* Dataset items *
* * *

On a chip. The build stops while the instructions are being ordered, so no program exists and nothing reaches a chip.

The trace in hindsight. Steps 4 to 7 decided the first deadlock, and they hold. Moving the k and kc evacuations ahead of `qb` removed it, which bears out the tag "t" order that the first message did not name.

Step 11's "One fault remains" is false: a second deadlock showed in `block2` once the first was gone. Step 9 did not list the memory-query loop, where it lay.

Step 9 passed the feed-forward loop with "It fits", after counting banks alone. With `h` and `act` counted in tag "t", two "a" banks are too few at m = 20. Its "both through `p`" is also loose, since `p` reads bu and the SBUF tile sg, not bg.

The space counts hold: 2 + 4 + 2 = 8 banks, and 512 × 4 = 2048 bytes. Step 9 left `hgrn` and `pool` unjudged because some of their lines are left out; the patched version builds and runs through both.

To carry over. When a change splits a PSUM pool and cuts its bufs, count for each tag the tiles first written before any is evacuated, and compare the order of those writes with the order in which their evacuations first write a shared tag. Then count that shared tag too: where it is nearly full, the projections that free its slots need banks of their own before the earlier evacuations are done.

* * *

* EXERCISE INSTRUCTIONS *
Look above for the line holding "where it lay." and the line holding "Step 9 passed". Retype both, and every line between them, word for word and nothing else.

* RESULT BELOW *
Step 11's "One fault remains" is false: a second deadlock showed in `block2` once the first was gone. Step 9 did not list the memory-query loop, where it lay.

Step 9 passed the feed-forward loop with "It fits", after counting banks alone. With `h` and `act` counted in tag "t", two "a" banks are too few at m = 20. Its "both through `p`" is also loose, since `p` reads bu and the SBUF tile sg, not bg.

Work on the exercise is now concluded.